ABOUT THIS EXERCISE:
Write out, word for word, every line in the data below from the one containing "STREAMS = 2" to the one containing "PRE_SLOTS = 3", both of them included.

GIVEN DATA:
──────────

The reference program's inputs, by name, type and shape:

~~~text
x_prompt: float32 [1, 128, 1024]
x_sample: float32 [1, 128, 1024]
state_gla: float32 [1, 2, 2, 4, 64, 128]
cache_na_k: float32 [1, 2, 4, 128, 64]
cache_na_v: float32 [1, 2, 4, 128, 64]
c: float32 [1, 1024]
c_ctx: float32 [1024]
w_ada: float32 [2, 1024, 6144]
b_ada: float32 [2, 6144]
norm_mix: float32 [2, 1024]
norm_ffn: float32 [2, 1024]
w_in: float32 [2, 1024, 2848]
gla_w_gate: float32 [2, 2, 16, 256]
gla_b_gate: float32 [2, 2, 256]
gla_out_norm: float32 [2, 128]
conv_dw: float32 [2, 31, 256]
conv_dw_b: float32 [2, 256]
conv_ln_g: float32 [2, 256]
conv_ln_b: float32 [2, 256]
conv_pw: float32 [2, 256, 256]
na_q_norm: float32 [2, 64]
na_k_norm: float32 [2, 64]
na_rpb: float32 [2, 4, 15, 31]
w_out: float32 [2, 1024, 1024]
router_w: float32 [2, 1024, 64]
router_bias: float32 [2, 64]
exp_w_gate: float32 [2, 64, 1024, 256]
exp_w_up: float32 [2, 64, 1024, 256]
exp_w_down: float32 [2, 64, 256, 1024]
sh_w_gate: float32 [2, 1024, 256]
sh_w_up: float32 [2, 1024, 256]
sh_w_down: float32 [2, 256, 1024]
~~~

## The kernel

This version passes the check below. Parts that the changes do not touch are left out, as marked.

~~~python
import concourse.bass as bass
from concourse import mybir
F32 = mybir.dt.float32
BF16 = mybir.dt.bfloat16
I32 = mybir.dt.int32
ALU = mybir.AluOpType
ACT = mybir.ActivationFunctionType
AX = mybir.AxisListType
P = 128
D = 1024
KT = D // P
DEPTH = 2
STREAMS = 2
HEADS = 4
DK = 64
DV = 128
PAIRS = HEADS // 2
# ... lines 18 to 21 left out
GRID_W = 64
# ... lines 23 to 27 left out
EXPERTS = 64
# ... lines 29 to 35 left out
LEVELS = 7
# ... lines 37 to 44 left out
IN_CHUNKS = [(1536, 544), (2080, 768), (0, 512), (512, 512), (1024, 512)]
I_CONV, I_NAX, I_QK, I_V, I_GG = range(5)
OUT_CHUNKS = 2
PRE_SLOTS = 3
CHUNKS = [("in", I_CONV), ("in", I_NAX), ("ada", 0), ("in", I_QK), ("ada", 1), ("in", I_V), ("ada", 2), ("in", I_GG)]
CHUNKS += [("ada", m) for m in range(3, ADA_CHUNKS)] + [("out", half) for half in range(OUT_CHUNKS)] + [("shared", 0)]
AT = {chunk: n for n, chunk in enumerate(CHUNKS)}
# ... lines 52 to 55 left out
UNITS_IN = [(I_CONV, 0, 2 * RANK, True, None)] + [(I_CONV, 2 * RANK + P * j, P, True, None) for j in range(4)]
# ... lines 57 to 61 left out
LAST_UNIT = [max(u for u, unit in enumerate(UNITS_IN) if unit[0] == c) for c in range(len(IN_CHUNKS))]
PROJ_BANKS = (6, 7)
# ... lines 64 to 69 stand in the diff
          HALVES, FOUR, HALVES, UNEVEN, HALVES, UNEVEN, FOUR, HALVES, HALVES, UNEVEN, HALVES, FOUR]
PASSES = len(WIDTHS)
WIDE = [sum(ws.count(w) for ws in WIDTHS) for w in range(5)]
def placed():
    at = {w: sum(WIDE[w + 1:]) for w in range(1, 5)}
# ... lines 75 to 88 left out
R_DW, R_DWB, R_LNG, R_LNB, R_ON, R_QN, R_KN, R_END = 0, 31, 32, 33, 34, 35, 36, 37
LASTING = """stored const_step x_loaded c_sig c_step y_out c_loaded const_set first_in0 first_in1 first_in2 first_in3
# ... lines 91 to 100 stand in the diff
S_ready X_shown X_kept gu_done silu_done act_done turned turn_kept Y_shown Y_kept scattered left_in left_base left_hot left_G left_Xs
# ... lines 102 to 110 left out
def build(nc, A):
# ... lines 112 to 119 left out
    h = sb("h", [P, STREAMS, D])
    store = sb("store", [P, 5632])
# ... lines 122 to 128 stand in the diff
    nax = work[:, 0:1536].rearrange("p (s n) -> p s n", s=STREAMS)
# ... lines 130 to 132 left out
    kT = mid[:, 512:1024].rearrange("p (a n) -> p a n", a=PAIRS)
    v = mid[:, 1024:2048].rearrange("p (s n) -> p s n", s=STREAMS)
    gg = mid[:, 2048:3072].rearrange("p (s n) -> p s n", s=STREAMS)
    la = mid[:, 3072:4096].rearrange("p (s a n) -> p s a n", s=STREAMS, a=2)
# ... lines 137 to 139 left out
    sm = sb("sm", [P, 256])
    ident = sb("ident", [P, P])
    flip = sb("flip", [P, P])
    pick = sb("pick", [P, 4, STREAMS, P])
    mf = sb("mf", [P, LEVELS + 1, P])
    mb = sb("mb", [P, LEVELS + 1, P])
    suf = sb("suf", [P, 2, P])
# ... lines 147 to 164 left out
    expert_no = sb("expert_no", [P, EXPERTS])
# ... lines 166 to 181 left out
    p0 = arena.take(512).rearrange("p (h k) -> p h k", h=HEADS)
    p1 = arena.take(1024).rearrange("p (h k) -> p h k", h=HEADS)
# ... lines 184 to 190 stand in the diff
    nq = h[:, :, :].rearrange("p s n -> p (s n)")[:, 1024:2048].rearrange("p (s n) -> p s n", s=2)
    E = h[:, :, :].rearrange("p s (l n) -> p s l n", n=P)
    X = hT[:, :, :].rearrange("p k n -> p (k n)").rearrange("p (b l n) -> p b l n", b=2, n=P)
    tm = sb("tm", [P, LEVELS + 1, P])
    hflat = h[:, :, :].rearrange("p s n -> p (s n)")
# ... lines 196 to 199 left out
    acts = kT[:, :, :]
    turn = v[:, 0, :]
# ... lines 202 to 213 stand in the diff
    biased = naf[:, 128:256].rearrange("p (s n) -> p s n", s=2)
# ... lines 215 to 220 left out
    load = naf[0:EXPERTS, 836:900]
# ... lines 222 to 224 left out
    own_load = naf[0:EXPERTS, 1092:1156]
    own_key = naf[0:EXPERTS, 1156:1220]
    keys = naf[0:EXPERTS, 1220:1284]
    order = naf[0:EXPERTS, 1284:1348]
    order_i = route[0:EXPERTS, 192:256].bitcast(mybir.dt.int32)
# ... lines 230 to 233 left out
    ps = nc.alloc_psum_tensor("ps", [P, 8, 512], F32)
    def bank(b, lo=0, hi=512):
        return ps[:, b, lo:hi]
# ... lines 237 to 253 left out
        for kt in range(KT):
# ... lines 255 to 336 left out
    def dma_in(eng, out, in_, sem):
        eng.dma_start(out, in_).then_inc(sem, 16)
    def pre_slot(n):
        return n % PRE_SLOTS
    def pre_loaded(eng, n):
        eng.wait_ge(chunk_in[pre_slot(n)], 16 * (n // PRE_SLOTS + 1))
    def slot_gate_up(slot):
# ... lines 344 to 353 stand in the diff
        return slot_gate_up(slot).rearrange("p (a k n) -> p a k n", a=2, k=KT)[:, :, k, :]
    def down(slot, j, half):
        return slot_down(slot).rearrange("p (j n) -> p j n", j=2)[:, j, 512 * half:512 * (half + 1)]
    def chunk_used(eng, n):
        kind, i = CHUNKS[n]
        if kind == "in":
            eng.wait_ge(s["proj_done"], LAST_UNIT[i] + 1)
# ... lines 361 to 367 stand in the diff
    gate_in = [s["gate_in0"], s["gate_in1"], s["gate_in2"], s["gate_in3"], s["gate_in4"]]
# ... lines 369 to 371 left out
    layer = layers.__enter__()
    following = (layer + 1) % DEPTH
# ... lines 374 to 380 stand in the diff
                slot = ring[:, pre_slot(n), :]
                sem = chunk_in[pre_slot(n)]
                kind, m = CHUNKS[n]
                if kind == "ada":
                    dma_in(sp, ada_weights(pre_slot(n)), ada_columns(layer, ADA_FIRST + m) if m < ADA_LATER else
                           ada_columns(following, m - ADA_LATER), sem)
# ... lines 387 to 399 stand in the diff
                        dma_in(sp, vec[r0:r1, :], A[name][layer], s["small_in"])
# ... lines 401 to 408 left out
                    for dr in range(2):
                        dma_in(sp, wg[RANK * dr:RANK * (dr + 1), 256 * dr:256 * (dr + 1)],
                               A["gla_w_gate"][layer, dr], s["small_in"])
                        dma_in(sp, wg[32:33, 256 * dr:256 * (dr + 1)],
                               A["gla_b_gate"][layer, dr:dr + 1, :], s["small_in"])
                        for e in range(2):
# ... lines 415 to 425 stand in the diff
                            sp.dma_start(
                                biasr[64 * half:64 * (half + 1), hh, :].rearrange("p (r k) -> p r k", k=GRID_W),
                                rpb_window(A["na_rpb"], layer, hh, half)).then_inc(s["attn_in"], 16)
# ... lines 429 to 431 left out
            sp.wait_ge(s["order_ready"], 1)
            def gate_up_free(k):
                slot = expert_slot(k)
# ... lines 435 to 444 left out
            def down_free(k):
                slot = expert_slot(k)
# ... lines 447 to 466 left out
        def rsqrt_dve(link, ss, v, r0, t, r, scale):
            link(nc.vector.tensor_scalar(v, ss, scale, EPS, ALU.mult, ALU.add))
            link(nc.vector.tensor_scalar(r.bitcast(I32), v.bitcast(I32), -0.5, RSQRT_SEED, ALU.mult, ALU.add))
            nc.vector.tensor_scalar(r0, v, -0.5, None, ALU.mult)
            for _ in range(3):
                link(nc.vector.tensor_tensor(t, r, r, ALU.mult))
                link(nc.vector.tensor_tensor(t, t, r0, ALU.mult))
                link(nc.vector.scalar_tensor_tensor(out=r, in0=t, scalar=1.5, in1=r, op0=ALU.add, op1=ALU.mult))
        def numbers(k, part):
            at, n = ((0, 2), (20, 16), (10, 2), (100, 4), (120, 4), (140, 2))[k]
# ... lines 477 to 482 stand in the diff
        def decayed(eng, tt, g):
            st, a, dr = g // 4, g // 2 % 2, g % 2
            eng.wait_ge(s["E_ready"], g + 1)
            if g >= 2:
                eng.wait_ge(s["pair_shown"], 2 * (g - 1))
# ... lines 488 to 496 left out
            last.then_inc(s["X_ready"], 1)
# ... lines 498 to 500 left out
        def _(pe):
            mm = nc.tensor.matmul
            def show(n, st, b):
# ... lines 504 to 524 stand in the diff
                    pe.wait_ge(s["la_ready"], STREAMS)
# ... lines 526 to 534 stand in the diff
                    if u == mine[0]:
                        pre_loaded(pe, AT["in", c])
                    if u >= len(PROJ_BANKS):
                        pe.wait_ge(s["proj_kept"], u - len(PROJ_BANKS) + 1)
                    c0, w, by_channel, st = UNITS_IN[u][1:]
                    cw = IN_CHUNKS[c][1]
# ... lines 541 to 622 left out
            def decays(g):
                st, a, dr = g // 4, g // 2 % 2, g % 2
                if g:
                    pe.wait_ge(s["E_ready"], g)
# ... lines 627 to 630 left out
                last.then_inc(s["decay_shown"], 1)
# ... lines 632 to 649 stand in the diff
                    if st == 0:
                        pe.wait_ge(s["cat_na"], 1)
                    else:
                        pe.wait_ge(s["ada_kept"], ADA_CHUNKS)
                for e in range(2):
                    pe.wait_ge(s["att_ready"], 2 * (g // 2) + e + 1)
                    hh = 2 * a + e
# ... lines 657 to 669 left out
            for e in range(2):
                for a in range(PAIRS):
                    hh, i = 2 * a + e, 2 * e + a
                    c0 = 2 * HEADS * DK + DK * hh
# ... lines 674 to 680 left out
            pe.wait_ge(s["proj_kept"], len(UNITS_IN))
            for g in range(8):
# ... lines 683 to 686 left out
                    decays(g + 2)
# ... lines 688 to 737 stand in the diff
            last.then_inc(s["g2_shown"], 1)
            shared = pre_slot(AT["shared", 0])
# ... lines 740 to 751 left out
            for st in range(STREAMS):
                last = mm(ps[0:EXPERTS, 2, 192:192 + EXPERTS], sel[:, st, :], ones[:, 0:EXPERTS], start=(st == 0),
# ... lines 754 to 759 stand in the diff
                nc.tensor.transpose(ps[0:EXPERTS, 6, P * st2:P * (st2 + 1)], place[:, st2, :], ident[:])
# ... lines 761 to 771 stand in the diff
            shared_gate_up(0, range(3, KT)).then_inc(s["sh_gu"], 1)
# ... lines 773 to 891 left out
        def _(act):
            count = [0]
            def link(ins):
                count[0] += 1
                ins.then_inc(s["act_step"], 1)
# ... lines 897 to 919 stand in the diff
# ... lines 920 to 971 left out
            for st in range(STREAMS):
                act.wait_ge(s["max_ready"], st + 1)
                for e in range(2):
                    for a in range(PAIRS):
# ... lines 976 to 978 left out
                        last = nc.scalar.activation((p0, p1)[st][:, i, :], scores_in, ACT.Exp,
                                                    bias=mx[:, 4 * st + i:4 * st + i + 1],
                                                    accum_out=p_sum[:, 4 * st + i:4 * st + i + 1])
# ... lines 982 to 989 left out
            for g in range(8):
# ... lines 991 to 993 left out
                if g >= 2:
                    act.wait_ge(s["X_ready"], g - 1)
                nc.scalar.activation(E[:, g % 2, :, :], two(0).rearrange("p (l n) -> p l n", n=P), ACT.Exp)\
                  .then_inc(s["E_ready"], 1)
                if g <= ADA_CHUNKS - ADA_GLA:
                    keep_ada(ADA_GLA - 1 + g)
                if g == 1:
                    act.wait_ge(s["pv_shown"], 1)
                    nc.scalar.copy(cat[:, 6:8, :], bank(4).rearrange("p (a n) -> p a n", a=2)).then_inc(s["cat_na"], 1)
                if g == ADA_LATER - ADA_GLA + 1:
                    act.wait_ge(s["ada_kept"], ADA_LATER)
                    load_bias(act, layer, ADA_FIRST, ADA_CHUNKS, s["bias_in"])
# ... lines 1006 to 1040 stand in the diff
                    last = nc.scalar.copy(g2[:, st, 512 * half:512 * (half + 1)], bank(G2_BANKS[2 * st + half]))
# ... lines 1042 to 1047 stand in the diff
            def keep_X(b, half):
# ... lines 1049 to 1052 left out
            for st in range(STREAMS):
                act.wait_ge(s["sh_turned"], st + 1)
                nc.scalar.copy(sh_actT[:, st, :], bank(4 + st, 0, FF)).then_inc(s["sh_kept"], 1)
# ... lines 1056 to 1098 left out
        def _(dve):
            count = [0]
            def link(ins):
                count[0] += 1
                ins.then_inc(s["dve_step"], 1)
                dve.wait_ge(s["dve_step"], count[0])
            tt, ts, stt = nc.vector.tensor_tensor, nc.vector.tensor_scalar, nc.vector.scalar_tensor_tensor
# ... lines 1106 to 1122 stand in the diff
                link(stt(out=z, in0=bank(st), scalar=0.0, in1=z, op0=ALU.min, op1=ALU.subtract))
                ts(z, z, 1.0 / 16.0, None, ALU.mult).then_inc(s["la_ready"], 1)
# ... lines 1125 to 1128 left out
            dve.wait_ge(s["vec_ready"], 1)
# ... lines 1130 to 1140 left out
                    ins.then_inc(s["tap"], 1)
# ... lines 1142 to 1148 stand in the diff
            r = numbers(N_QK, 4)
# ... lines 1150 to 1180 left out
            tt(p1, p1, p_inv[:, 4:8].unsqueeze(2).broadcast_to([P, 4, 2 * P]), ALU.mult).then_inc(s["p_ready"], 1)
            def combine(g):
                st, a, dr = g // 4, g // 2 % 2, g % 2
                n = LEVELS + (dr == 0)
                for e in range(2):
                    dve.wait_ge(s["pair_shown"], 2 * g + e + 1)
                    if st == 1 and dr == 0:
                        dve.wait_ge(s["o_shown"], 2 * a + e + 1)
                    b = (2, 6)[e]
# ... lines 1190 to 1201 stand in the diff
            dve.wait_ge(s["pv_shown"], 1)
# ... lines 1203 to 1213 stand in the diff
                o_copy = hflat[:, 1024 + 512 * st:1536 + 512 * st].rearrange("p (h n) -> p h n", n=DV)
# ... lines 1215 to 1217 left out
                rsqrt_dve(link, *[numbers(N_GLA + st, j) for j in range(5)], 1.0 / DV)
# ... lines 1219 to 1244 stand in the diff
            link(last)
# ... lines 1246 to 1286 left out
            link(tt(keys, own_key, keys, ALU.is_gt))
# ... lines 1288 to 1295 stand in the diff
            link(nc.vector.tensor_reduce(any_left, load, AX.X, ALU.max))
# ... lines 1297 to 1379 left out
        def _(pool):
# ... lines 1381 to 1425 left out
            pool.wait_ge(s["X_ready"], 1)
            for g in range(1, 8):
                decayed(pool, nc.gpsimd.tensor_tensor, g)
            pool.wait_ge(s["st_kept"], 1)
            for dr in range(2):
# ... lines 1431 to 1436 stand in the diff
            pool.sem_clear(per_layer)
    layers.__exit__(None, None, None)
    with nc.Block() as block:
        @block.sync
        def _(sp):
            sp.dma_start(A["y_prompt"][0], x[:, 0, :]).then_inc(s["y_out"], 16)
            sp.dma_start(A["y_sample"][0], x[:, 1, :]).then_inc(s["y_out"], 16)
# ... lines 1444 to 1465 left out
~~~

──────────

OUTPUT OF THE EXERCISE:
STREAMS = 2
HEADS = 4
DK = 64
DV = 128
PAIRS = HEADS // 2
# ... lines 18 to 21 left out
GRID_W = 64
# ... lines 23 to 27 left out
EXPERTS = 64
# ... lines 29 to 35 left out
LEVELS = 7
# ... lines 37 to 44 left out
IN_CHUNKS = [(1536, 544), (2080, 768), (0, 512), (512, 512), (1024, 512)]
I_CONV, I_NAX, I_QK, I_V, I_GG = range(5)
OUT_CHUNKS = 2
PRE_SLOTS = 3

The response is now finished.